What needs to be done =>
Look through the listing for the word "busy". Copy each line that has it.
----------------
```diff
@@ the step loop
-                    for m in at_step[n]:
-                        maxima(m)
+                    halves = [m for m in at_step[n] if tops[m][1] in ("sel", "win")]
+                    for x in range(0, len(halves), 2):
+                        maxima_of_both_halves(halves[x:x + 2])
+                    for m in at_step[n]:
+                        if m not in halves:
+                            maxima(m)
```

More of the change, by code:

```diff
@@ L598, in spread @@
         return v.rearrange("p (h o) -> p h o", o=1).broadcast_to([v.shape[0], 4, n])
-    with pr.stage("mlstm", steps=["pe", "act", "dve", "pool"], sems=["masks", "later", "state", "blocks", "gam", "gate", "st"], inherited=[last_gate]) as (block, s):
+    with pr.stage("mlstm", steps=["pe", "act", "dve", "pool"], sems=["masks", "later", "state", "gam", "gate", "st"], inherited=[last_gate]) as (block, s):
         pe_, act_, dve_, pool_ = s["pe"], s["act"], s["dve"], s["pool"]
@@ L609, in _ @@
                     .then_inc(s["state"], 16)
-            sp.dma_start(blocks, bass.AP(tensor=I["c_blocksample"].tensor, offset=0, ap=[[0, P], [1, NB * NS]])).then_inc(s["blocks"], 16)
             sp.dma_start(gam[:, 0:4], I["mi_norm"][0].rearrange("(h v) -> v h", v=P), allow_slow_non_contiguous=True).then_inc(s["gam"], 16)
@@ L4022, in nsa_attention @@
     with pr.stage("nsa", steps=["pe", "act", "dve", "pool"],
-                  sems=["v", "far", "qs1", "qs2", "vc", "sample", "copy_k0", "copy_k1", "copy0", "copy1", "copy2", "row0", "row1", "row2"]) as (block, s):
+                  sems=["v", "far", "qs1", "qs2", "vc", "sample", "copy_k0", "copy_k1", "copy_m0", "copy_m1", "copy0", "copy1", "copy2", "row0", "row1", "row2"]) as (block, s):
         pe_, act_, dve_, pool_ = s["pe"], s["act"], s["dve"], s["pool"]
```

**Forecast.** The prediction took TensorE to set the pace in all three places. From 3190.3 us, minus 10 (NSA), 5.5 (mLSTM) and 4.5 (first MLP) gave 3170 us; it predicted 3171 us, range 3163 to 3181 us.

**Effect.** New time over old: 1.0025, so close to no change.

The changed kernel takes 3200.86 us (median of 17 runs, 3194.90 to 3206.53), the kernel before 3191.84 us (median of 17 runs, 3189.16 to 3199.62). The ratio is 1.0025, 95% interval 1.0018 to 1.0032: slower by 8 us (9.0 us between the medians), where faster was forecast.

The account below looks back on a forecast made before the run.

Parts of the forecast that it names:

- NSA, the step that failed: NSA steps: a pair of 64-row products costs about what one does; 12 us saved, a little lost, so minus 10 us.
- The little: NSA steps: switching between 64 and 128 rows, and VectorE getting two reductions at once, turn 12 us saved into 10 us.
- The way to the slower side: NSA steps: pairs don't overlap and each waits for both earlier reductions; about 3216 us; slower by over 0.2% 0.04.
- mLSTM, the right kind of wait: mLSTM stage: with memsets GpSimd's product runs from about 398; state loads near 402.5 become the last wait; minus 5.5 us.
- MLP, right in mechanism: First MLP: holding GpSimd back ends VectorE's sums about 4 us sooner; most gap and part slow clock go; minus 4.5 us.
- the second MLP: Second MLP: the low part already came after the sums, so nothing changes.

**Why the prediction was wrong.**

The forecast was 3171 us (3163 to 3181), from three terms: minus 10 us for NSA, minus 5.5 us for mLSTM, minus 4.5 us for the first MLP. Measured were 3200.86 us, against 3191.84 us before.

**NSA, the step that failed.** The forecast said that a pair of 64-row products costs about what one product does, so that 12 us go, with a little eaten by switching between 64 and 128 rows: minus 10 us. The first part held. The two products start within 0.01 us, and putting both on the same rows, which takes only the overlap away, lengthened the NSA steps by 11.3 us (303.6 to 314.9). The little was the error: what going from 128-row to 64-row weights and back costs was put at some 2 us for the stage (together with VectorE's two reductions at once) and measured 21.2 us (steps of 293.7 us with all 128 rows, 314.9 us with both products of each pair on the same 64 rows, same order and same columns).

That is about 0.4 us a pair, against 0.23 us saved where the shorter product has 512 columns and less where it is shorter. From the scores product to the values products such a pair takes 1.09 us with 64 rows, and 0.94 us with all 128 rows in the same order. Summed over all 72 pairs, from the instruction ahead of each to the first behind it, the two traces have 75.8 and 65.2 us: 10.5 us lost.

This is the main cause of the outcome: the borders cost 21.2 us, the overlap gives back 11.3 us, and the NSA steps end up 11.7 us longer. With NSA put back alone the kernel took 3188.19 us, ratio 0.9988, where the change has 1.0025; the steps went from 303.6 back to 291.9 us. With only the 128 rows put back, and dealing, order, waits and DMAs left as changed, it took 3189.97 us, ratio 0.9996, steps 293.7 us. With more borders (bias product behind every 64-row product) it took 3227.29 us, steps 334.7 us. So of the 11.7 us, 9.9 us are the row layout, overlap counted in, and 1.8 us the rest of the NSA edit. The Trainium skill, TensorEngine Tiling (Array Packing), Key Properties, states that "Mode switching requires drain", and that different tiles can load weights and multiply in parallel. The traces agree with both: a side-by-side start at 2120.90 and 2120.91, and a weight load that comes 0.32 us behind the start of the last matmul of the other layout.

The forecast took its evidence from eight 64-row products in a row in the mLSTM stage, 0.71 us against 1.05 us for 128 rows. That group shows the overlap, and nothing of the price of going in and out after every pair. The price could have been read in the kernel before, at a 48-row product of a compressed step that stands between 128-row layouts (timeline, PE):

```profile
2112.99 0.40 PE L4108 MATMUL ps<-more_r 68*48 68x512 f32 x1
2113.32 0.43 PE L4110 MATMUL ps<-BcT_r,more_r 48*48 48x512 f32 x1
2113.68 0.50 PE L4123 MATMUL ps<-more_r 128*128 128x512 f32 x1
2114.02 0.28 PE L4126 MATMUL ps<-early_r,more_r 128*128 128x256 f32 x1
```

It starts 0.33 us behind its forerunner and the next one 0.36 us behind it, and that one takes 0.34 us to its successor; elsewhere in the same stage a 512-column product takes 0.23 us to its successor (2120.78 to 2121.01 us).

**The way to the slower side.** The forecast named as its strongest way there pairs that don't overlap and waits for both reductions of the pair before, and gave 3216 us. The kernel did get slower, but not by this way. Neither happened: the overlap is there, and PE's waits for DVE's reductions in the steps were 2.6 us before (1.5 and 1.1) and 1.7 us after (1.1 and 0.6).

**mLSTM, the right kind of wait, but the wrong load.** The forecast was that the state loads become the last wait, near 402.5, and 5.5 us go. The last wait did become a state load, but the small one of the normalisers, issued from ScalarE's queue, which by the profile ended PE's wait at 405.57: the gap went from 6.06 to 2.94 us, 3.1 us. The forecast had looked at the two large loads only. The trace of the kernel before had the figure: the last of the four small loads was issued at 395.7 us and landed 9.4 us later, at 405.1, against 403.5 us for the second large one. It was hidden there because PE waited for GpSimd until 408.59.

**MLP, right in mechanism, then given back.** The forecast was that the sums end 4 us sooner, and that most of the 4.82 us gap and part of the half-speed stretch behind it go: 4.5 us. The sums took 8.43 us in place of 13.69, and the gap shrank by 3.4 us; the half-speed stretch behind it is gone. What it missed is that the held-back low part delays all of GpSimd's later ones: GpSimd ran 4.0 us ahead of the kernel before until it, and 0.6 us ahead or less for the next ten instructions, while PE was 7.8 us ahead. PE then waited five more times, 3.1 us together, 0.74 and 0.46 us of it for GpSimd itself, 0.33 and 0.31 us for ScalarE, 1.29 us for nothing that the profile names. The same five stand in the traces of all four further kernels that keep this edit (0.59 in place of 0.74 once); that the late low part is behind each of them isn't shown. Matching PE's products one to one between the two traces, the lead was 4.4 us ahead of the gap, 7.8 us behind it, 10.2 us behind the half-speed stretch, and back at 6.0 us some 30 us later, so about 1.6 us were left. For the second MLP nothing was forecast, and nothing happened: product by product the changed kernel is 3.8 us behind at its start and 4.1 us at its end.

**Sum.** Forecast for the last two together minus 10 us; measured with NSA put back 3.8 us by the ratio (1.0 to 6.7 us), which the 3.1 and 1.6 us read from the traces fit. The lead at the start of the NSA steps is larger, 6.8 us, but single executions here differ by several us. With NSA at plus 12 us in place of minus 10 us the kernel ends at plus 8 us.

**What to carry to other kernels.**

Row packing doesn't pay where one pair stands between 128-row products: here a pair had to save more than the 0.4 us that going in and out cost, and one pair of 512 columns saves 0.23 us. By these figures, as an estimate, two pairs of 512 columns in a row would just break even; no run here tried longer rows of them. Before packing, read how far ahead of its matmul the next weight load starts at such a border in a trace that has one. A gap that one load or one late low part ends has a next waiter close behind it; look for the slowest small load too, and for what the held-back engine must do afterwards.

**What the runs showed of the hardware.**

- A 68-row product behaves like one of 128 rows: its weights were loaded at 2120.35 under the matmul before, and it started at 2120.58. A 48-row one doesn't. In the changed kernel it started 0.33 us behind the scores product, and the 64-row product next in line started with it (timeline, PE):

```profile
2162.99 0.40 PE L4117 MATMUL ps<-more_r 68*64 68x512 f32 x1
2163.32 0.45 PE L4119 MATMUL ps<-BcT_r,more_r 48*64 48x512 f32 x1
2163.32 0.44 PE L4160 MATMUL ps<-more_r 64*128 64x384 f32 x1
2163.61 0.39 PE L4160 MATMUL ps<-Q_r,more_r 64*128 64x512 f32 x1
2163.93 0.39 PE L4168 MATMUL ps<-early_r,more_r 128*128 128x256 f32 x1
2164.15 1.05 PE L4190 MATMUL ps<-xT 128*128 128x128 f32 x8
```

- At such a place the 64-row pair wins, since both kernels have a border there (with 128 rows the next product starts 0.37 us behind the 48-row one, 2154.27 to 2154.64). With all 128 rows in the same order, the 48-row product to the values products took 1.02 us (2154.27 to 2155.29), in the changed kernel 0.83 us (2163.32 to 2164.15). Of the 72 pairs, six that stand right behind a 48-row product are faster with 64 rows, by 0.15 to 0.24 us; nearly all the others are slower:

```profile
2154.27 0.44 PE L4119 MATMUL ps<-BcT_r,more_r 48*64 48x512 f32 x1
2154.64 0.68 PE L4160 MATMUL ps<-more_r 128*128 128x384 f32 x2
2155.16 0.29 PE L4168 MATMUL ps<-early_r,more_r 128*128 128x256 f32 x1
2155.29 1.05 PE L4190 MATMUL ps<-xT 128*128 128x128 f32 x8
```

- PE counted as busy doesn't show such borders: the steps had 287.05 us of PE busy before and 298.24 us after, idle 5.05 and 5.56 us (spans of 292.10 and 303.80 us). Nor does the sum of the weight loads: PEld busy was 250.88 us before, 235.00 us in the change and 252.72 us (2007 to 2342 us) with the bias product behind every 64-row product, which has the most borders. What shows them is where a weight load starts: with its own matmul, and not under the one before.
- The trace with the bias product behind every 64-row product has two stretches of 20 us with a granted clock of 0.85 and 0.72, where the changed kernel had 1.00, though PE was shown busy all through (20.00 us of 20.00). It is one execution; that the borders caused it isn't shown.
----------------
Output for this task =>
- PE counted as busy doesn't show such borders: the steps had 287.05 us of PE busy before and 298.24 us after, idle 5.05 and 5.56 us (spans of 292.10 and 303.80 us). Nor does the sum of the weight loads: PEld busy was 250.88 us before, 235.00 us in the change and 252.72 us (2007 to 2342 us) with the bias product behind every 64-row product, which has the most borders. What shows them is where a weight load starts: with its own matmul, and not under the one before.
- The trace with the bias product behind every 64-row product has two stretches of 20 us with a granted clock of 0.85 and 0.72, where the changed kernel had 1.00, though PE was shown busy all through (20.00 us of 20.00). It is one execution; that the borders caused it isn't shown.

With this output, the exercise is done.